### WORK TASK
Starting with the first line below, reproduce each line exactly until you have included the one bearing "those tags released.".

### SOURCE RECORDS
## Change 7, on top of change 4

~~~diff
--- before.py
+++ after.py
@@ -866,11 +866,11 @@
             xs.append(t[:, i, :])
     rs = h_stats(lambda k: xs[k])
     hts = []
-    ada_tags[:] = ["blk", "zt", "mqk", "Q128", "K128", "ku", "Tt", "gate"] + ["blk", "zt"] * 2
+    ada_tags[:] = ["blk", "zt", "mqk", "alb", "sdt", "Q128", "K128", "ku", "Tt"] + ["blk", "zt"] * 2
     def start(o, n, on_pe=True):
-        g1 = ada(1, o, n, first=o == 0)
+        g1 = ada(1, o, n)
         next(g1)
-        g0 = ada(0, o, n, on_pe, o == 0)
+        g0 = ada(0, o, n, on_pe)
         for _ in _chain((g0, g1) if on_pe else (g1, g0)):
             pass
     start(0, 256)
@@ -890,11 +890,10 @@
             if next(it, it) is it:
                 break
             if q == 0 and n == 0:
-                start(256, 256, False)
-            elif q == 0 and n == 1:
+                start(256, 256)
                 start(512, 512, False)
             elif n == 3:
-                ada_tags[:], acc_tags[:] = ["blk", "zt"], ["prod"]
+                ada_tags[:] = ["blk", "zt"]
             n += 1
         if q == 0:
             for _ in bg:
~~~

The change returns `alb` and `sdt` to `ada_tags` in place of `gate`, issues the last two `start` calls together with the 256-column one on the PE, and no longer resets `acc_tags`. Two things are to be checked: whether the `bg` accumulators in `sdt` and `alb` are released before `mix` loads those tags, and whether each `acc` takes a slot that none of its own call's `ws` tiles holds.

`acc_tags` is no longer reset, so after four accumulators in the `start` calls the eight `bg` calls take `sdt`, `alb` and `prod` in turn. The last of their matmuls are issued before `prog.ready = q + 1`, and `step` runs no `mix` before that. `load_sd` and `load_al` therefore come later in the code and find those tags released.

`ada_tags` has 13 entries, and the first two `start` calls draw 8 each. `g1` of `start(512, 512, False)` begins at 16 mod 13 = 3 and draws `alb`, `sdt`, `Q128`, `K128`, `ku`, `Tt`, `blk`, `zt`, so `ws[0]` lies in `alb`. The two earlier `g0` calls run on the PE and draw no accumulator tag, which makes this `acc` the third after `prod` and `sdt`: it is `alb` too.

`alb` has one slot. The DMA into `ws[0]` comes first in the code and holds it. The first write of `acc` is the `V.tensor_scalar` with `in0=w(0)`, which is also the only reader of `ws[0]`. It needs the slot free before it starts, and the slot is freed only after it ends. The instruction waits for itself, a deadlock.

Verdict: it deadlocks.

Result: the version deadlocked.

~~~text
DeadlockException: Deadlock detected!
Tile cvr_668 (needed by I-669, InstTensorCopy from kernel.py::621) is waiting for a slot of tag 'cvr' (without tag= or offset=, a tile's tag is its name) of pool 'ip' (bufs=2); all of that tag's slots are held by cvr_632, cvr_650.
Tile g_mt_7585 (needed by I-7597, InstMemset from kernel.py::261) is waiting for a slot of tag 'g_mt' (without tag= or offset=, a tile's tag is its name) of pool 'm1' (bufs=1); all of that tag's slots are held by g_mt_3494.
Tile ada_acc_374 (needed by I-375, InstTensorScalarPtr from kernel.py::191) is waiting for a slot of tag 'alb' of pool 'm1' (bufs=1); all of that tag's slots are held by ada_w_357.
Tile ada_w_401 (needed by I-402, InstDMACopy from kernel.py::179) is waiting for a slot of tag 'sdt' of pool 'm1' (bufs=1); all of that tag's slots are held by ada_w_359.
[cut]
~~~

### ANSWER BOX
## Change 7, on top of change 4

~~~diff
--- before.py
+++ after.py
@@ -866,11 +866,11 @@
             xs.append(t[:, i, :])
     rs = h_stats(lambda k: xs[k])
     hts = []
-    ada_tags[:] = ["blk", "zt", "mqk", "Q128", "K128", "ku", "Tt", "gate"] + ["blk", "zt"] * 2
+    ada_tags[:] = ["blk", "zt", "mqk", "alb", "sdt", "Q128", "K128", "ku", "Tt"] + ["blk", "zt"] * 2
     def start(o, n, on_pe=True):
-        g1 = ada(1, o, n, first=o == 0)
+        g1 = ada(1, o, n)
         next(g1)
-        g0 = ada(0, o, n, on_pe, o == 0)
+        g0 = ada(0, o, n, on_pe)
         for _ in _chain((g0, g1) if on_pe else (g1, g0)):
             pass
     start(0, 256)
@@ -890,11 +890,10 @@
             if next(it, it) is it:
                 break
             if q == 0 and n == 0:
-                start(256, 256, False)
-            elif q == 0 and n == 1:
+                start(256, 256)
                 start(512, 512, False)
             elif n == 3:
-                ada_tags[:], acc_tags[:] = ["blk", "zt"], ["prod"]
+                ada_tags[:] = ["blk", "zt"]
             n += 1
         if q == 0:
             for _ in bg:
~~~

The change returns `alb` and `sdt` to `ada_tags` in place of `gate`, issues the last two `start` calls together with the 256-column one on the PE, and no longer resets `acc_tags`. Two things are to be checked: whether the `bg` accumulators in `sdt` and `alb` are released before `mix` loads those tags, and whether each `acc` takes a slot that none of its own call's `ws` tiles holds.

`acc_tags` is no longer reset, so after four accumulators in the `start` calls the eight `bg` calls take `sdt`, `alb` and `prod` in turn. The last of their matmuls are issued before `prog.ready = q + 1`, and `step` runs no `mix` before that. `load_sd` and `load_al` therefore come later in the code and find those tags released.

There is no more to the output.